(TO DO)
Every line of the data below is to be written out again exactly.

INPUT: Begin

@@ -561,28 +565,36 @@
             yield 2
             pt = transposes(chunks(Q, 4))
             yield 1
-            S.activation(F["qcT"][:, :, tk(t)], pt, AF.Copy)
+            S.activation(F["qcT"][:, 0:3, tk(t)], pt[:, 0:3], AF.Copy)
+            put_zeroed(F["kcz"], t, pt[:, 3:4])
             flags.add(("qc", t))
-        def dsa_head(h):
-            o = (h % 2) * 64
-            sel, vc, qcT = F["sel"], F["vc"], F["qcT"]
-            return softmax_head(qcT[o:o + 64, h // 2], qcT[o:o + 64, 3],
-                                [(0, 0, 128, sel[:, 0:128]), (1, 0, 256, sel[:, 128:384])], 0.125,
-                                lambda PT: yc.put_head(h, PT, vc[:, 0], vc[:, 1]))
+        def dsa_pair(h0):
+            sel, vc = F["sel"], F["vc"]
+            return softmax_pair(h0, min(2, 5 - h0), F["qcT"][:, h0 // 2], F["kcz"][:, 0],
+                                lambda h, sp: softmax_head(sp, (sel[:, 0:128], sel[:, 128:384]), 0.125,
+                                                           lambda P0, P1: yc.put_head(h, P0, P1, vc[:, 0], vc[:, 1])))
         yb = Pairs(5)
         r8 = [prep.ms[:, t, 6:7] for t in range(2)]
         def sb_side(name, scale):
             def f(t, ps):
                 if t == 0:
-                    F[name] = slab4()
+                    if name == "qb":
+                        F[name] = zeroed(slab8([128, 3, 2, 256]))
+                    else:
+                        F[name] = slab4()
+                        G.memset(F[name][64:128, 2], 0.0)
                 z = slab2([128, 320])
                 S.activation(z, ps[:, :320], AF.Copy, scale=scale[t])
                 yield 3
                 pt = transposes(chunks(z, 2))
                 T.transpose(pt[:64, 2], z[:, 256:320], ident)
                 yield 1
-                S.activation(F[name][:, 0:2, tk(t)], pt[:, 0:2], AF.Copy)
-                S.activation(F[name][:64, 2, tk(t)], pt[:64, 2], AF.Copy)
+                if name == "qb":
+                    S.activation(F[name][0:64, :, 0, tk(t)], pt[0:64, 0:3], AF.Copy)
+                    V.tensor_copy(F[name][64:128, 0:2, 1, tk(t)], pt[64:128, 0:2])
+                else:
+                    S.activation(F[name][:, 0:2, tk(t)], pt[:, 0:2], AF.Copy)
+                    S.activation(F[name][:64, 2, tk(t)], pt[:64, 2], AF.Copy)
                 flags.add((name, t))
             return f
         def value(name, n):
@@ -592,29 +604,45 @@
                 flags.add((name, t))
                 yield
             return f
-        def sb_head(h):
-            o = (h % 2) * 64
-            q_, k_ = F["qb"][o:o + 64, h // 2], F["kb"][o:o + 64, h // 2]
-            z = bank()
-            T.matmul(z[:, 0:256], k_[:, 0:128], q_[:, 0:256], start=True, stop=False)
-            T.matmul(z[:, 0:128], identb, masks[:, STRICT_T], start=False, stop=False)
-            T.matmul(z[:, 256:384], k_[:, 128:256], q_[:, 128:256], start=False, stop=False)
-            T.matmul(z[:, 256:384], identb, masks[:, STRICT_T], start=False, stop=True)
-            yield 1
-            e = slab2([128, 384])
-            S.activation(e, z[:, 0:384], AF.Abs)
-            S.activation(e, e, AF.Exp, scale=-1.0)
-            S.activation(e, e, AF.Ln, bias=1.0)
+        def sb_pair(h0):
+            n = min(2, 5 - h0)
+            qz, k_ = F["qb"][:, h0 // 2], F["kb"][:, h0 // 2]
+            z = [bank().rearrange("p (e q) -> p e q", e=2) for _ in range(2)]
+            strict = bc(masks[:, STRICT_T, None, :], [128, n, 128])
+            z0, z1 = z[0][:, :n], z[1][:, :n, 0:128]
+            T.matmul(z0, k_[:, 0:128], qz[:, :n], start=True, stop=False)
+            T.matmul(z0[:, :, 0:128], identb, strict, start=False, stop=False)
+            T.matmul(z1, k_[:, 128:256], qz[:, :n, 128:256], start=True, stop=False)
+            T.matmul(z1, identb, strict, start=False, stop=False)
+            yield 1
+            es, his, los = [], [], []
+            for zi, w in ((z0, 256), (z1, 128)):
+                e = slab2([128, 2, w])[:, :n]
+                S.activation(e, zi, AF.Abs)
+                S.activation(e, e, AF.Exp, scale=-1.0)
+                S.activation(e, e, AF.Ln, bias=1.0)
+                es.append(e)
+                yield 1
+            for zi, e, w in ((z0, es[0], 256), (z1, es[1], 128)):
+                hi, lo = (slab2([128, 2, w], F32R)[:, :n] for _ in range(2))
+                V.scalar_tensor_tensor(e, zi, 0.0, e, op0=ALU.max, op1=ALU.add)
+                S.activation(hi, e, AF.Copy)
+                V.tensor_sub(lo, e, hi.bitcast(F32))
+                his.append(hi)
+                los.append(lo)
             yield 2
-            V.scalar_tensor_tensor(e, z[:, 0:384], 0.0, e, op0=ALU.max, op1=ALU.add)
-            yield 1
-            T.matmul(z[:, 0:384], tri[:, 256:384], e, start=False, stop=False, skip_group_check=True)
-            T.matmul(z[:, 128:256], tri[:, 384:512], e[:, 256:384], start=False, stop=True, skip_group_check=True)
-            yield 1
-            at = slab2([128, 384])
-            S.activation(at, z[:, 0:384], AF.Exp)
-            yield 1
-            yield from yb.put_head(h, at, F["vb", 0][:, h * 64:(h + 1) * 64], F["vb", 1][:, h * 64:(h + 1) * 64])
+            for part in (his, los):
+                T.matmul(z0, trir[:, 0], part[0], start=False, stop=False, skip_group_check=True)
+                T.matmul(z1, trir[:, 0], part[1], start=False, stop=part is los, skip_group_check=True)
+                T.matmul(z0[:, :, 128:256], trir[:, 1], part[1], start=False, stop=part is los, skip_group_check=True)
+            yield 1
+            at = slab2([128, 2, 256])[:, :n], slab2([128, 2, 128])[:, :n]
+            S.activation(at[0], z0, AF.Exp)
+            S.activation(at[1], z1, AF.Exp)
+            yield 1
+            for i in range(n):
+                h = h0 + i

INPUT: End

(TASK SOLUTION)
@@ -561,28 +565,36 @@
             yield 2
             pt = transposes(chunks(Q, 4))
             yield 1
-            S.activation(F["qcT"][:, :, tk(t)], pt, AF.Copy)
+            S.activation(F["qcT"][:, 0:3, tk(t)], pt[:, 0:3], AF.Copy)
+            put_zeroed(F["kcz"], t, pt[:, 3:4])
             flags.add(("qc", t))
-        def dsa_head(h):
-            o = (h % 2) * 64
-            sel, vc, qcT = F["sel"], F["vc"], F["qcT"]
-            return softmax_head(qcT[o:o + 64, h // 2], qcT[o:o + 64, 3],
-                                [(0, 0, 128, sel[:, 0:128]), (1, 0, 256, sel[:, 128:384])], 0.125,
-                                lambda PT: yc.put_head(h, PT, vc[:, 0], vc[:, 1]))
+        def dsa_pair(h0):
+            sel, vc = F["sel"], F["vc"]
+            return softmax_pair(h0, min(2, 5 - h0), F["qcT"][:, h0 // 2], F["kcz"][:, 0],
+                                lambda h, sp: softmax_head(sp, (sel[:, 0:128], sel[:, 128:384]), 0.125,
+                                                           lambda P0, P1: yc.put_head(h, P0, P1, vc[:, 0], vc[:, 1])))
         yb = Pairs(5)
         r8 = [prep.ms[:, t, 6:7] for t in range(2)]
         def sb_side(name, scale):
             def f(t, ps):
                 if t == 0:
-                    F[name] = slab4()
+                    if name == "qb":
+                        F[name] = zeroed(slab8([128, 3, 2, 256]))
+                    else:
+                        F[name] = slab4()
+                        G.memset(F[name][64:128, 2], 0.0)
                 z = slab2([128, 320])
                 S.activation(z, ps[:, :320], AF.Copy, scale=scale[t])
                 yield 3
                 pt = transposes(chunks(z, 2))
                 T.transpose(pt[:64, 2], z[:, 256:320], ident)
                 yield 1
-                S.activation(F[name][:, 0:2, tk(t)], pt[:, 0:2], AF.Copy)
-                S.activation(F[name][:64, 2, tk(t)], pt[:64, 2], AF.Copy)
+                if name == "qb":
+                    S.activation(F[name][0:64, :, 0, tk(t)], pt[0:64, 0:3], AF.Copy)
+                    V.tensor_copy(F[name][64:128, 0:2, 1, tk(t)], pt[64:128, 0:2])
+                else:
+                    S.activation(F[name][:, 0:2, tk(t)], pt[:, 0:2], AF.Copy)
+                    S.activation(F[name][:64, 2, tk(t)], pt[:64, 2], AF.Copy)
                 flags.add((name, t))
             return f
         def value(name, n):
@@ -592,29 +604,45 @@
                 flags.add((name, t))
                 yield
             return f
-        def sb_head(h):
-            o = (h % 2) * 64
-            q_, k_ = F["qb"][o:o + 64, h // 2], F["kb"][o:o + 64, h // 2]
-            z = bank()
-            T.matmul(z[:, 0:256], k_[:, 0:128], q_[:, 0:256], start=True, stop=False)
-            T.matmul(z[:, 0:128], identb, masks[:, STRICT_T], start=False, stop=False)
-            T.matmul(z[:, 256:384], k_[:, 128:256], q_[:, 128:256], start=False, stop=False)
-            T.matmul(z[:, 256:384], identb, masks[:, STRICT_T], start=False, stop=True)
-            yield 1
-            e = slab2([128, 384])
-            S.activation(e, z[:, 0:384], AF.Abs)
-            S.activation(e, e, AF.Exp, scale=-1.0)
-            S.activation(e, e, AF.Ln, bias=1.0)
+        def sb_pair(h0):
+            n = min(2, 5 - h0)
+            qz, k_ = F["qb"][:, h0 // 2], F["kb"][:, h0 // 2]
+            z = [bank().rearrange("p (e q) -> p e q", e=2) for _ in range(2)]
+            strict = bc(masks[:, STRICT_T, None, :], [128, n, 128])
+            z0, z1 = z[0][:, :n], z[1][:, :n, 0:128]
+            T.matmul(z0, k_[:, 0:128], qz[:, :n], start=True, stop=False)
+            T.matmul(z0[:, :, 0:128], identb, strict, start=False, stop=False)
+            T.matmul(z1, k_[:, 128:256], qz[:, :n, 128:256], start=True, stop=False)
+            T.matmul(z1, identb, strict, start=False, stop=False)
+            yield 1
+            es, his, los = [], [], []
+            for zi, w in ((z0, 256), (z1, 128)):
+                e = slab2([128, 2, w])[:, :n]
+                S.activation(e, zi, AF.Abs)
+                S.activation(e, e, AF.Exp, scale=-1.0)
+                S.activation(e, e, AF.Ln, bias=1.0)
+                es.append(e)
+                yield 1
+            for zi, e, w in ((z0, es[0], 256), (z1, es[1], 128)):
+                hi, lo = (slab2([128, 2, w], F32R)[:, :n] for _ in range(2))
+                V.scalar_tensor_tensor(e, zi, 0.0, e, op0=ALU.max, op1=ALU.add)
+                S.activation(hi, e, AF.Copy)
+                V.tensor_sub(lo, e, hi.bitcast(F32))
+                his.append(hi)
+                los.append(lo)
             yield 2
-            V.scalar_tensor_tensor(e, z[:, 0:384], 0.0, e, op0=ALU.max, op1=ALU.add)
-            yield 1
-            T.matmul(z[:, 0:384], tri[:, 256:384], e, start=False, stop=False, skip_group_check=True)
-            T.matmul(z[:, 128:256], tri[:, 384:512], e[:, 256:384], start=False, stop=True, skip_group_check=True)
-            yield 1
-            at = slab2([128, 384])
-            S.activation(at, z[:, 0:384], AF.Exp)
-            yield 1
-            yield from yb.put_head(h, at, F["vb", 0][:, h * 64:(h + 1) * 64], F["vb", 1][:, h * 64:(h + 1) * 64])
+            for part in (his, los):
+                T.matmul(z0, trir[:, 0], part[0], start=False, stop=False, skip_group_check=True)
+                T.matmul(z1, trir[:, 0], part[1], start=False, stop=part is los, skip_group_check=True)
+                T.matmul(z0[:, :, 128:256], trir[:, 1], part[1], start=False, stop=part is los, skip_group_check=True)
+            yield 1
+            at = slab2([128, 2, 256])[:, :n], slab2([128, 2, 128])[:, :n]
+            S.activation(at[0], z0, AF.Exp)
+            S.activation(at[1], z1, AF.Exp)
+            yield 1
+            for i in range(n):
+                h = h0 + i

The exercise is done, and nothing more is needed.